ASSIGNED TASK
In the records that follow, find the line with "- For a long"; from there, retype every line exactly through the line with "6. Bank conflict: the", which also belongs to the answer.

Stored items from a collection
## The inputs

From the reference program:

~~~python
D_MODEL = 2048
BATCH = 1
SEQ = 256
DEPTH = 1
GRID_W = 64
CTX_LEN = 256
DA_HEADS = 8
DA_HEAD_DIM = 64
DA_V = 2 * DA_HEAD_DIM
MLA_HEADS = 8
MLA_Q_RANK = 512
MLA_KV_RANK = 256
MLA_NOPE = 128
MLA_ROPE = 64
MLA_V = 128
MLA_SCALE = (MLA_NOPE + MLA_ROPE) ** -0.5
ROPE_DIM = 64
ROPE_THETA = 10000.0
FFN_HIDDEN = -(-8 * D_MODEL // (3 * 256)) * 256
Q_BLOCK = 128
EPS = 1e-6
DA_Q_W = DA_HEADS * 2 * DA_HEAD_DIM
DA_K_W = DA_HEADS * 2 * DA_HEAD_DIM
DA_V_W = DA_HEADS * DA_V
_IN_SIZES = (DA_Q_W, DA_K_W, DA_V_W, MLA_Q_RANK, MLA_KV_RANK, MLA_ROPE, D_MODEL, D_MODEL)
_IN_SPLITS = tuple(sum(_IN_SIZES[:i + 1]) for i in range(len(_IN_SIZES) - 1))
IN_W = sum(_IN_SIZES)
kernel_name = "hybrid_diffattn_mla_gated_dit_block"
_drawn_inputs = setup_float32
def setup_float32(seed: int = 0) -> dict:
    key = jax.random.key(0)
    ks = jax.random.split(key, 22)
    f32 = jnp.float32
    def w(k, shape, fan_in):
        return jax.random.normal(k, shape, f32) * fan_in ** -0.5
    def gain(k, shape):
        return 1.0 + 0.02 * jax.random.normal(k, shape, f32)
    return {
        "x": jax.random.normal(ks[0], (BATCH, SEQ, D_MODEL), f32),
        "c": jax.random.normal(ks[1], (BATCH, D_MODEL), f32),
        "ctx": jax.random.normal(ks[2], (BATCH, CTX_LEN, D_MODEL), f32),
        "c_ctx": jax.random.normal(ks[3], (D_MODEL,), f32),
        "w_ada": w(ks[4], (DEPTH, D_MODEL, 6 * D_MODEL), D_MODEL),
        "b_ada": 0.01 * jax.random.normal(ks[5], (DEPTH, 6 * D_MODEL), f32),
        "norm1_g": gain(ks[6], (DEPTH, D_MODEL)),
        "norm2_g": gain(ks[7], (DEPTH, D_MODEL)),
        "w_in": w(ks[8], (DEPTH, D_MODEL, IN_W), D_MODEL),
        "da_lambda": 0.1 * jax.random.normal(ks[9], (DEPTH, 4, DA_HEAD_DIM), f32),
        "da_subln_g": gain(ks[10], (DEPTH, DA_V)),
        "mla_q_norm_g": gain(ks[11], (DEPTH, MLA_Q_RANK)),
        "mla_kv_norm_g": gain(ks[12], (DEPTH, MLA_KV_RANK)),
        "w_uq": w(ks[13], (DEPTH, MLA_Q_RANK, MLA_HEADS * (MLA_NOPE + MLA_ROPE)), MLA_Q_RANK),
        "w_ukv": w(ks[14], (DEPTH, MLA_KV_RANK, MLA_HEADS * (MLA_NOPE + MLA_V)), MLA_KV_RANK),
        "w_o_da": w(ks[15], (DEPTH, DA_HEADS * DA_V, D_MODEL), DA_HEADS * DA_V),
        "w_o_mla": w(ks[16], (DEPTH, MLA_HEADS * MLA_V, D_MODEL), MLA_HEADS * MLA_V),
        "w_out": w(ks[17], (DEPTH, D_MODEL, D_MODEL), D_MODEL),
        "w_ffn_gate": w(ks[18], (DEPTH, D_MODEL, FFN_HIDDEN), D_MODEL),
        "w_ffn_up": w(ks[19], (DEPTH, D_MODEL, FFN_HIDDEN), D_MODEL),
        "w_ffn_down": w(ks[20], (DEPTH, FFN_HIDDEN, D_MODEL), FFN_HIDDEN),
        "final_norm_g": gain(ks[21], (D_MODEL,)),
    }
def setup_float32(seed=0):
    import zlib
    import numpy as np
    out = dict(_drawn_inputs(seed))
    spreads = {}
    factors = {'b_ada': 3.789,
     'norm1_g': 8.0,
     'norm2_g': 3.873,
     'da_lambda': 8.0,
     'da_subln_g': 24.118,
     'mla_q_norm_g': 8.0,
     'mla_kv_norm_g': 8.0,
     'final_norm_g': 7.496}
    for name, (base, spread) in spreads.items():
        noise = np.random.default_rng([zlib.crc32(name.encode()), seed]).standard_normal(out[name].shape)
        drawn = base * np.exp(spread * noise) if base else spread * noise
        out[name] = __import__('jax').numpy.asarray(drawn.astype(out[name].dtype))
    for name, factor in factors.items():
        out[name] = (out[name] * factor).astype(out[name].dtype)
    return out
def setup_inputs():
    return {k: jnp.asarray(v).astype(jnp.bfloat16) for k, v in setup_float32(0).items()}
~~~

* * *

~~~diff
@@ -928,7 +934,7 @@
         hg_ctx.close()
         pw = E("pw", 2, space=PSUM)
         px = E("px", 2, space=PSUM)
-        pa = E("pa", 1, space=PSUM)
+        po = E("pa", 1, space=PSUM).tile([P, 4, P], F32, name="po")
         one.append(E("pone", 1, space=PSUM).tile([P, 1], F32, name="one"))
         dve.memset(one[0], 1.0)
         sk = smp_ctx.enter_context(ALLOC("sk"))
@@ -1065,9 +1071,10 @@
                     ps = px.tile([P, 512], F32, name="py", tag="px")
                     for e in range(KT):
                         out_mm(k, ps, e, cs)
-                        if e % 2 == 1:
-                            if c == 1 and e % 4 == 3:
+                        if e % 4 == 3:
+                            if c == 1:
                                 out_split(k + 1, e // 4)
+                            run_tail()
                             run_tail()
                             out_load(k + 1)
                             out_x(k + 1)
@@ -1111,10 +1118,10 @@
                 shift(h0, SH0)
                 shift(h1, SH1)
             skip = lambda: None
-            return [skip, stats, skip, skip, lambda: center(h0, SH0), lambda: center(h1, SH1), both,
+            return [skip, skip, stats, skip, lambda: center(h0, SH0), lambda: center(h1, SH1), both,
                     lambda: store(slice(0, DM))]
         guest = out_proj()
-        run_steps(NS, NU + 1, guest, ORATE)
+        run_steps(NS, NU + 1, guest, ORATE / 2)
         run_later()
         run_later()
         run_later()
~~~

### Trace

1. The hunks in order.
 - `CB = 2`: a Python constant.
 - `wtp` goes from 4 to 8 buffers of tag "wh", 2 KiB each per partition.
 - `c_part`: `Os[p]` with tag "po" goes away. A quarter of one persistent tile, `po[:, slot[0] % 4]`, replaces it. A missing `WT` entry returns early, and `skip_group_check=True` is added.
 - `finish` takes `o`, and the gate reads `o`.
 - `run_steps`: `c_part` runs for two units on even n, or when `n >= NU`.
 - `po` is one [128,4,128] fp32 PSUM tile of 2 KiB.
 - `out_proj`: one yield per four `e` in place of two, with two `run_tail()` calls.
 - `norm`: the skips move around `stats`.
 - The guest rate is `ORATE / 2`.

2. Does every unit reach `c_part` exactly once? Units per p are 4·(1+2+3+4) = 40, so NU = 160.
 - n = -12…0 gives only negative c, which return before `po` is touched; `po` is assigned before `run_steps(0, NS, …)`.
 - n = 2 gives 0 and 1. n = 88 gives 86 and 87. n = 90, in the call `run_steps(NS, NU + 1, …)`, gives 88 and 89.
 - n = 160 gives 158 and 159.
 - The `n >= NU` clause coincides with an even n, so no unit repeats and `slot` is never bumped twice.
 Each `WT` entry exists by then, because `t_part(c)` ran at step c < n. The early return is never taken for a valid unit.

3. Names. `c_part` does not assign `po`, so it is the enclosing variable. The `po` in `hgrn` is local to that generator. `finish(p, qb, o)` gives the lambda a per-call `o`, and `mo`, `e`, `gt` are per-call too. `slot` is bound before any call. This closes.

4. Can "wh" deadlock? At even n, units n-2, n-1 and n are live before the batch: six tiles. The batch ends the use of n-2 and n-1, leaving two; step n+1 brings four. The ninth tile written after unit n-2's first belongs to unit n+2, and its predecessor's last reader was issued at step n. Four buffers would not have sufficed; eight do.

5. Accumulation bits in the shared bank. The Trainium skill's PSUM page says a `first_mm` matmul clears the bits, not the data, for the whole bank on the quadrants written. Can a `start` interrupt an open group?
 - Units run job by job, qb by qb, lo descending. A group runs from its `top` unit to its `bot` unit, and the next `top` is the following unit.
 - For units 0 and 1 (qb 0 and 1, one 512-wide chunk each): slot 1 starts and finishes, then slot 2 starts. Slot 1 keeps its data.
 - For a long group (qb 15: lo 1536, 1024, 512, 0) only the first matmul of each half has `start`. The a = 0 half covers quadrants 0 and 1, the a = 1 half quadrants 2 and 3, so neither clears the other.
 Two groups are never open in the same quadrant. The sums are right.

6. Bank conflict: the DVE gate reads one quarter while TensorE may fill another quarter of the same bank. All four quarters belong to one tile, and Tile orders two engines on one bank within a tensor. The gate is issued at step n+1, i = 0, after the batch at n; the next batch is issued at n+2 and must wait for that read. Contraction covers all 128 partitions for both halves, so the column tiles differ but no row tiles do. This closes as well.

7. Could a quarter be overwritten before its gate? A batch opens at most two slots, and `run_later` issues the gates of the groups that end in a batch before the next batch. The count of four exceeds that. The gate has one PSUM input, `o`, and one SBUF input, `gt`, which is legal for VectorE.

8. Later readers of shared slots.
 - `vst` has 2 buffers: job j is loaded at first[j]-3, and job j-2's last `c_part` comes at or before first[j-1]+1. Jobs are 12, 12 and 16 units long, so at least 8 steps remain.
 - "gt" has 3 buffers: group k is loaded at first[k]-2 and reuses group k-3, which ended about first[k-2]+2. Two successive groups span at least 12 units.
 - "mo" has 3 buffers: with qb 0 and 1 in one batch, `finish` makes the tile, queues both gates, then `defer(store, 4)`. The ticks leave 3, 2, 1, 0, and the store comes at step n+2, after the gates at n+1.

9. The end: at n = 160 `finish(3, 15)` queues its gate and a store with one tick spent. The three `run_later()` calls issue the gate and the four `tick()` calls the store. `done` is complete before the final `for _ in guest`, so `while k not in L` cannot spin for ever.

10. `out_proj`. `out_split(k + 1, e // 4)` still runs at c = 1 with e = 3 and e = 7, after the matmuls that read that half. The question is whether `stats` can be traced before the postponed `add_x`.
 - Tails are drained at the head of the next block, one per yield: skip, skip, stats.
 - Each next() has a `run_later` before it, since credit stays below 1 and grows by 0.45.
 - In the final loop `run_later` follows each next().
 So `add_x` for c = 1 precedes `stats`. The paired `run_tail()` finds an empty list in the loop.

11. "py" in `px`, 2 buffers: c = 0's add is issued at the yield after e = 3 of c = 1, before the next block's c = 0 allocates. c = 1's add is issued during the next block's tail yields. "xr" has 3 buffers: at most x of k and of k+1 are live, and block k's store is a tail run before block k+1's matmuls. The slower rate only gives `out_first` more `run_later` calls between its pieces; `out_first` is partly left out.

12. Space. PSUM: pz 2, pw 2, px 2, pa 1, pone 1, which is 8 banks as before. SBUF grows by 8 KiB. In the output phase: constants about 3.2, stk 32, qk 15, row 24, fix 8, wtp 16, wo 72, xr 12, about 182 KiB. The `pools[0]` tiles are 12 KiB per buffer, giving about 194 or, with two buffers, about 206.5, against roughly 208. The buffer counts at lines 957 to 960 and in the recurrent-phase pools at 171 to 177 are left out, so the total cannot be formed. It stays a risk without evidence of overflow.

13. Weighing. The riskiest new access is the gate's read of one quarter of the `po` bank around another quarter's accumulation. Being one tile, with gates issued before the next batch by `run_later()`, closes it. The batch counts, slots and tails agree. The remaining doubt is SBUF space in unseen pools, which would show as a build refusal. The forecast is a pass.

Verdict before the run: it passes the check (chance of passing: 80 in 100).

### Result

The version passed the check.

ANSWER TO THE EXERCISE
 - For a long group (qb 15: lo 1536, 1024, 512, 0) only the first matmul of each half has `start`. The a = 0 half covers quadrants 0 and 1, the a = 1 half quadrants 2 and 3, so neither clears the other.
 Two groups are never open in the same quadrant. The sums are right.

6. Bank conflict: the DVE gate reads one quarter while TensorE may fill another quarter of the same bank. All four quarters belong to one tile, and Tile orders two engines on one bank within a tensor. The gate is issued at step n+1, i = 0, after the batch at n; the next batch is issued at n+2 and must wait for that read. Contraction covers all 128 partitions for both halves, so the column tiles differ but no row tiles do. This closes as well.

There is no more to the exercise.